- [WORK TASK]
From the records, return each line that has the word "lines" in it.

- [DATA RECORDS]
[Start of Attachment]

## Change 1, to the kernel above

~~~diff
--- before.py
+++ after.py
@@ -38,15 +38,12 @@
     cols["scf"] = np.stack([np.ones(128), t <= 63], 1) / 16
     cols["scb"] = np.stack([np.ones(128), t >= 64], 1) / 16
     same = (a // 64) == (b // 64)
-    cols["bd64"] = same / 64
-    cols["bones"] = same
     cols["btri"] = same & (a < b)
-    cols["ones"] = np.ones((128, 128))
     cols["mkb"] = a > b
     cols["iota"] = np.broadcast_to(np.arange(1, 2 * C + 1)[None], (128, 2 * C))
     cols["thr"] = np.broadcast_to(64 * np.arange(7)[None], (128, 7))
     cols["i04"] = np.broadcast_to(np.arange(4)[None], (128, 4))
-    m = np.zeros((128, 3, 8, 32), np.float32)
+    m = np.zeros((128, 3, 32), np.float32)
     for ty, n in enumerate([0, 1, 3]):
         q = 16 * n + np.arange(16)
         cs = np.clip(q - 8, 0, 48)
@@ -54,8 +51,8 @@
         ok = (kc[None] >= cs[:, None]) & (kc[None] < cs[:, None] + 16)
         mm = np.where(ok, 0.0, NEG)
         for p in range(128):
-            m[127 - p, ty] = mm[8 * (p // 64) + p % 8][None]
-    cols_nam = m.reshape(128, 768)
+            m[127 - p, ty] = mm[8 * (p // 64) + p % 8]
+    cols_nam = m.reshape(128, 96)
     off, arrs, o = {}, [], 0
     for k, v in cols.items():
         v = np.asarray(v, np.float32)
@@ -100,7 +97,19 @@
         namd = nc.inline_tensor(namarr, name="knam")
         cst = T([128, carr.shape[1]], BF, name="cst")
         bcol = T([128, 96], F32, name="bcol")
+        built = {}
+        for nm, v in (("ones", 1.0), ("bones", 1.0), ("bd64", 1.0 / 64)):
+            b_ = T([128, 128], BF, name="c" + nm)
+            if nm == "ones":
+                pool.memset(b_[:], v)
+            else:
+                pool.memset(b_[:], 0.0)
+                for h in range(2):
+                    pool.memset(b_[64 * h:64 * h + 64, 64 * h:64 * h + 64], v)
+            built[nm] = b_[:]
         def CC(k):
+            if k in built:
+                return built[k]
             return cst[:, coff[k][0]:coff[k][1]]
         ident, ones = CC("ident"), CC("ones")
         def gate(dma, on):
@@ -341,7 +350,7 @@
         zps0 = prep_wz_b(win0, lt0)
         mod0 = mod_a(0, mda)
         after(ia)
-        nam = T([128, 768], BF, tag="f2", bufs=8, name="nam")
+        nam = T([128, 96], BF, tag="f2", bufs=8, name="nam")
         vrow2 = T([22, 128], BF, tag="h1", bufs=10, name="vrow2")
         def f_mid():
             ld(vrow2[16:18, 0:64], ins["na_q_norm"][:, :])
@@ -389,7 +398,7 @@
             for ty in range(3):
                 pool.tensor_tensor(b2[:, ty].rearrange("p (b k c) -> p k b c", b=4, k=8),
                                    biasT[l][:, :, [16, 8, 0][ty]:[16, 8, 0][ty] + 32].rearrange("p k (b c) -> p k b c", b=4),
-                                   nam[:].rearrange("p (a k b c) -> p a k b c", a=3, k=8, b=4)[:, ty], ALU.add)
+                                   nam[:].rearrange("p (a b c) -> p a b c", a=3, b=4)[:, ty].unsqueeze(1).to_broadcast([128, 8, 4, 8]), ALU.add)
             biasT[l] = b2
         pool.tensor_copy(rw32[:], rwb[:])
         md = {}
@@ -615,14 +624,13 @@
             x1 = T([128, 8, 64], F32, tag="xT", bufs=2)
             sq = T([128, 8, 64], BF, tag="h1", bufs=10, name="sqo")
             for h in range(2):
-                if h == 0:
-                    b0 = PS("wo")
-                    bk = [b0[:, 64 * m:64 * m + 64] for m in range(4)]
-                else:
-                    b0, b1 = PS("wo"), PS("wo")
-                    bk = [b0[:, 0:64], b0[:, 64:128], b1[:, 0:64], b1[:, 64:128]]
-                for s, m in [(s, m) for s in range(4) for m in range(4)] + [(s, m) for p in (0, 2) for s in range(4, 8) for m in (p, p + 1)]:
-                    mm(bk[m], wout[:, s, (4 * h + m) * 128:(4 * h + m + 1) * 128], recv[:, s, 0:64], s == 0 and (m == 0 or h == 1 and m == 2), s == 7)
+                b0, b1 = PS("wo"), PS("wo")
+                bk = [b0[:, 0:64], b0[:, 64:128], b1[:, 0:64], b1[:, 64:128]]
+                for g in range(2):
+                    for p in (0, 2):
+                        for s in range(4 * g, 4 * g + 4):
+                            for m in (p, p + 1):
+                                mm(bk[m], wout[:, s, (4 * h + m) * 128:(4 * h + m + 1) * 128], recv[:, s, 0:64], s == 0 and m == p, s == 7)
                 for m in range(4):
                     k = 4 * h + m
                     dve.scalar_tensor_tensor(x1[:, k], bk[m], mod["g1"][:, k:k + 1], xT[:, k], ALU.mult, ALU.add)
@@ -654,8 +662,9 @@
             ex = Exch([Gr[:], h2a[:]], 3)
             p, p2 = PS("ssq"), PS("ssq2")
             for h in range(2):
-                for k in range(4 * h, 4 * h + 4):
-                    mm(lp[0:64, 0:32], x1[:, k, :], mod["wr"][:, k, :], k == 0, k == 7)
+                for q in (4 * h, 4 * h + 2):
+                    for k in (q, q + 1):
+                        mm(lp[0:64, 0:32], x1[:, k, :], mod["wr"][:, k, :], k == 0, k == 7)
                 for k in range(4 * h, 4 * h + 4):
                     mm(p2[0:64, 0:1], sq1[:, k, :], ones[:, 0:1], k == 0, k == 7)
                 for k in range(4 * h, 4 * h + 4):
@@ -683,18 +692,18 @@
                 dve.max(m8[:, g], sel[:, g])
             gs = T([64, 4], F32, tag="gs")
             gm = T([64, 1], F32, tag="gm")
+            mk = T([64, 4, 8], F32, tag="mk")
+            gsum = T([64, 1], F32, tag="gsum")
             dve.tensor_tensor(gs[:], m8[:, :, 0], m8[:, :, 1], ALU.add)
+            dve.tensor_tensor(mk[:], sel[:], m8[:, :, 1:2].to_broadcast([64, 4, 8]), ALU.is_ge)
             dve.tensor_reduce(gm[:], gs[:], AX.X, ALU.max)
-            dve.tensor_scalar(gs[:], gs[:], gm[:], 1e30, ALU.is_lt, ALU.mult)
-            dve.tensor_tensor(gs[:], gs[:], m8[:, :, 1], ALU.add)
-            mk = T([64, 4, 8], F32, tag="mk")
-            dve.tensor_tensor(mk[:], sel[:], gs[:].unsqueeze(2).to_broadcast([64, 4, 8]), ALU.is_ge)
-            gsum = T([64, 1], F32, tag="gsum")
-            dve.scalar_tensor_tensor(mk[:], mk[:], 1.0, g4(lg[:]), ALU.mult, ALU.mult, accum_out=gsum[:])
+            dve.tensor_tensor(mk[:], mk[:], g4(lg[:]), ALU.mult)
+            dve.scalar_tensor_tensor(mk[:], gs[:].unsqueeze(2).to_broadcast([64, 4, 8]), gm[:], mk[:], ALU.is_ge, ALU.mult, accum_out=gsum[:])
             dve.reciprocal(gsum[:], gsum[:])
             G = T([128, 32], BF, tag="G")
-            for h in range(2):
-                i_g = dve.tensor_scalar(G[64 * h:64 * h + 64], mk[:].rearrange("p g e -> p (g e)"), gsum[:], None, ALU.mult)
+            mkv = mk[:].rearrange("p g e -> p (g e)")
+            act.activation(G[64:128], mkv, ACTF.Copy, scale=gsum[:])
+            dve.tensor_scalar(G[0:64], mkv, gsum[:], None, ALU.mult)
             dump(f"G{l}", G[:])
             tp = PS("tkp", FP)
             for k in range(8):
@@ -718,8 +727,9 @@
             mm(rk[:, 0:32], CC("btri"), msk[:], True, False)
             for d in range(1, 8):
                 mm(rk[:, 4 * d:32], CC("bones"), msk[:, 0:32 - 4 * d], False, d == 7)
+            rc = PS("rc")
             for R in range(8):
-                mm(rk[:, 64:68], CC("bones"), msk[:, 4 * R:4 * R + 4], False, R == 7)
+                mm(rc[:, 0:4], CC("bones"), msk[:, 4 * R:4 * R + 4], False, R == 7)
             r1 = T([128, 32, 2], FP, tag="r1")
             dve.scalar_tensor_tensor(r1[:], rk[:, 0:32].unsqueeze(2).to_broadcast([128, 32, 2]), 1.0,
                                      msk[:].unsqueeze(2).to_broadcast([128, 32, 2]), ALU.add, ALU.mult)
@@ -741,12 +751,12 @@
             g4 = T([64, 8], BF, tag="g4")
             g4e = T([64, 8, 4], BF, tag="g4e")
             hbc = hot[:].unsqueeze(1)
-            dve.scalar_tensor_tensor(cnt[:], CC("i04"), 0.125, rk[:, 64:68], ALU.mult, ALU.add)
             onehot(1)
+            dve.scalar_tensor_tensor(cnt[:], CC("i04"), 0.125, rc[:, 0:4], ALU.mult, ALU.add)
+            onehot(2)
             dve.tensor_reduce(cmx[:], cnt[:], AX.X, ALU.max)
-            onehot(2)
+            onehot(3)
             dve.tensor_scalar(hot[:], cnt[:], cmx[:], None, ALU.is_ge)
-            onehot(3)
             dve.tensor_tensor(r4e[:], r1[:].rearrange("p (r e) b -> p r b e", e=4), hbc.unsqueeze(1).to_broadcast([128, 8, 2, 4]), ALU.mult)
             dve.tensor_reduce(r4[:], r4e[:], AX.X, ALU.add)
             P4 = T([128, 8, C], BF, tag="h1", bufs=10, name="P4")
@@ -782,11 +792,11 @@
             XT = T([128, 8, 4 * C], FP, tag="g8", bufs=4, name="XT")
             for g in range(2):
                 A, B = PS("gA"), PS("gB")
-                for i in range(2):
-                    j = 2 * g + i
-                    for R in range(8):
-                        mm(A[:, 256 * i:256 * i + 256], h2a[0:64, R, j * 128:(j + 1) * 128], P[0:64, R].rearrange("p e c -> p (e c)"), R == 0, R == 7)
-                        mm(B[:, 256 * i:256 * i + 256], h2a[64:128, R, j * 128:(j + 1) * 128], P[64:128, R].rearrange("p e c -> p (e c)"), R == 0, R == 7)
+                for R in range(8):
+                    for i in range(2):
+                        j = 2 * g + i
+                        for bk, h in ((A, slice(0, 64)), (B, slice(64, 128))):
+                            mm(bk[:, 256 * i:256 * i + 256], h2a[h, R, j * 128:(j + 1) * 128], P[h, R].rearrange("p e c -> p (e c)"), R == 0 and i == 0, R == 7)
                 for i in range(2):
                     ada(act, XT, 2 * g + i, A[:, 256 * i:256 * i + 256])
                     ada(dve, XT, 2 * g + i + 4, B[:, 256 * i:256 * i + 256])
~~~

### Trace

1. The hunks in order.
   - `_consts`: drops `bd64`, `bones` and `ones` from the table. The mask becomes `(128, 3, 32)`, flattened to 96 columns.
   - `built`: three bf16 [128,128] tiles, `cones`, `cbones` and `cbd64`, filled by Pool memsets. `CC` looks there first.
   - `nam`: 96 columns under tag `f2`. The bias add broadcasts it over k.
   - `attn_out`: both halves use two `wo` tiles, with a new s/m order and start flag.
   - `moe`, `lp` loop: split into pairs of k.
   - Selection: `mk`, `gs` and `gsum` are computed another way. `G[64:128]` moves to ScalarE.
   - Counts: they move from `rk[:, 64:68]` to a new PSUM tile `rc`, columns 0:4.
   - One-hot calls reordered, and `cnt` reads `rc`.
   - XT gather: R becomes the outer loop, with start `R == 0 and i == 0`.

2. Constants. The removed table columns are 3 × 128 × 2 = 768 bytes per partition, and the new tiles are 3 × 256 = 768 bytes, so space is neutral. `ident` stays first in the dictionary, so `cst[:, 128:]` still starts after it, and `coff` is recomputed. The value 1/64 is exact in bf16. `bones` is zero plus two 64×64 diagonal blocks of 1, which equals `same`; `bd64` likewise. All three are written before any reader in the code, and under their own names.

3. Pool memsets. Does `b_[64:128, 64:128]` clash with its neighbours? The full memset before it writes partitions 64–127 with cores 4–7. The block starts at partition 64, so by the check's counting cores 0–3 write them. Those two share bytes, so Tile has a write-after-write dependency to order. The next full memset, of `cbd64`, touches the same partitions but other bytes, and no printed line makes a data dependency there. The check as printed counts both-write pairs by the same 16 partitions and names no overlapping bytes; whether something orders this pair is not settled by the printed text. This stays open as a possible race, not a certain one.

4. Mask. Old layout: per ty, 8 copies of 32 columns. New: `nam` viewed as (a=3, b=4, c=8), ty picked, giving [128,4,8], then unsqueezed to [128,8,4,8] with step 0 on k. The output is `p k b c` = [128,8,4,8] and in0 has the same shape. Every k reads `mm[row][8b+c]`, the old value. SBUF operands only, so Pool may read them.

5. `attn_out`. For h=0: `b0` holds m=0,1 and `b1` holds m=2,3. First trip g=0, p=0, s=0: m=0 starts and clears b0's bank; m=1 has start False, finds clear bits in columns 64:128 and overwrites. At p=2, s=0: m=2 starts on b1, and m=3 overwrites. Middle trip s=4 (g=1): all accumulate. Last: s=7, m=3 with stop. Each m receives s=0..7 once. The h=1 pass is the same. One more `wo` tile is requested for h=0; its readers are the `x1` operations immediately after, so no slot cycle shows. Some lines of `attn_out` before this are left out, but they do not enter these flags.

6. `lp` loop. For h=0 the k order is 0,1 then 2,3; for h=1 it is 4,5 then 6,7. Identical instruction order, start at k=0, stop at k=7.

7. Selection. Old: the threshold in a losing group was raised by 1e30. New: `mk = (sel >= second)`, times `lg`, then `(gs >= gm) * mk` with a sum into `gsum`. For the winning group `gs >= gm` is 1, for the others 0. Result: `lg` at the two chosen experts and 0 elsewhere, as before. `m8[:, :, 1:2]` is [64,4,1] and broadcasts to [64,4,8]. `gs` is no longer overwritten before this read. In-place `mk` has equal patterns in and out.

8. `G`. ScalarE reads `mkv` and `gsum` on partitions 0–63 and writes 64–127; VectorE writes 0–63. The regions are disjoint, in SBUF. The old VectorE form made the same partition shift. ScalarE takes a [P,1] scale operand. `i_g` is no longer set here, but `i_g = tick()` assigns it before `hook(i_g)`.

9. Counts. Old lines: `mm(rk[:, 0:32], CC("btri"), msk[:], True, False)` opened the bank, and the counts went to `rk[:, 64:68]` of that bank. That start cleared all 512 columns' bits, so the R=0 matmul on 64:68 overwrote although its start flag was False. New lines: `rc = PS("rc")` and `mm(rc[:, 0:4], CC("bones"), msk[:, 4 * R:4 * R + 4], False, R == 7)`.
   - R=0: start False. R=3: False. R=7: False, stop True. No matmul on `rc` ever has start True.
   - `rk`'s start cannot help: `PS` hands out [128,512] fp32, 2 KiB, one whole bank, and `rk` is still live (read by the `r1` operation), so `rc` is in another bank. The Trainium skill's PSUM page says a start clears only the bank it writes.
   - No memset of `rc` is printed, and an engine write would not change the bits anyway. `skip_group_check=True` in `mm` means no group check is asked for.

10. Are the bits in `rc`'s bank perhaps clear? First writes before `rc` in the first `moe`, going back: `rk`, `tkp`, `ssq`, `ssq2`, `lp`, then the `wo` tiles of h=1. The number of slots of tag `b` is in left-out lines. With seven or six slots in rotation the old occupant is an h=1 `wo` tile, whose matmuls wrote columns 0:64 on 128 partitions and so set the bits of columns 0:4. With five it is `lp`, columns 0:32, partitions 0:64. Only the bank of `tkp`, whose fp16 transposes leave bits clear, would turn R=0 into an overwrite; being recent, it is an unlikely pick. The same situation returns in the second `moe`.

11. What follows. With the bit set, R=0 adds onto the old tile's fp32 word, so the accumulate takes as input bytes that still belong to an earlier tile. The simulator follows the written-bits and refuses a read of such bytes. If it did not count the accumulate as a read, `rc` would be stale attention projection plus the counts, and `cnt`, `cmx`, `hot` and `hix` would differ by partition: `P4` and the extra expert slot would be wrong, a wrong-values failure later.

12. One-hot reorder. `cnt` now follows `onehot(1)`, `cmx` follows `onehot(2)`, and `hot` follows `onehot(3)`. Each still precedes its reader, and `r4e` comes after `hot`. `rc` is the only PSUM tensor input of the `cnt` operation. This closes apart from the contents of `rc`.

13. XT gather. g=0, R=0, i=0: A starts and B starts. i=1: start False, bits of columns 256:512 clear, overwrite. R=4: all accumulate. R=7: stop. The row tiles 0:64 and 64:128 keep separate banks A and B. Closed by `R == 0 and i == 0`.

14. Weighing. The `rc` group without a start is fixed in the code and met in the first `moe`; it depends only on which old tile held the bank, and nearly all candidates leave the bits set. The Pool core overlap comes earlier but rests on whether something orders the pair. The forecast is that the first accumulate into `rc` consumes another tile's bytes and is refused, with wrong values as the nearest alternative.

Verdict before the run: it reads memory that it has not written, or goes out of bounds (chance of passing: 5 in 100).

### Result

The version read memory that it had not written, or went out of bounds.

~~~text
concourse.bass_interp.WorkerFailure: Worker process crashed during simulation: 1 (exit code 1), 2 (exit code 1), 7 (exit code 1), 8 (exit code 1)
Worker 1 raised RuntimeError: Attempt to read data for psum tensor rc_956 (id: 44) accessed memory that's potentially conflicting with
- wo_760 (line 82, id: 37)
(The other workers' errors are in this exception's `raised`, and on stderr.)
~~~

[End of Attachment]

- [SOLUTION FOR THIS PROBLEM]
5. `attn_out`. For h=0: `b0` holds m=0,1 and `b1` holds m=2,3. First trip g=0, p=0, s=0: m=0 starts and clears b0's bank; m=1 has start False, finds clear bits in columns 64:128 and overwrites. At p=2, s=0: m=2 starts on b1, and m=3 overwrites. Middle trip s=4 (g=1): all accumulate. Last: s=7, m=3 with stop. Each m receives s=0..7 once. The h=1 pass is the same. One more `wo` tile is requested for h=0; its readers are the `x1` operations immediately after, so no slot cycle shows. Some lines of `attn_out` before this are left out, but they do not enter these flags.
9. Counts. Old lines: `mm(rk[:, 0:32], CC("btri"), msk[:], True, False)` opened the bank, and the counts went to `rk[:, 64:68]` of that bank. That start cleared all 512 columns' bits, so the R=0 matmul on 64:68 overwrote although its start flag was False. New lines: `rc = PS("rc")` and `mm(rc[:, 0:4], CC("bones"), msk[:, 4 * R:4 * R + 4], False, R == 7)`.
10. Are the bits in `rc`'s bank perhaps clear? First writes before `rc` in the first `moe`, going back: `rk`, `tkp`, `ssq`, `ssq2`, `lp`, then the `wo` tiles of h=1. The number of slots of tag `b` is in left-out lines. With seven or six slots in rotation the old occupant is an h=1 `wo` tile, whose matmuls wrote columns 0:64 on 128 partitions and so set the bits of columns 0:4. With five it is `lp`, columns 0:32, partitions 0:64. Only the bank of `tkp`, whose fp16 transposes leave bits clear, would turn R=0 into an overwrite; being recent, it is an unlikely pick. The same situation returns in the second `moe`.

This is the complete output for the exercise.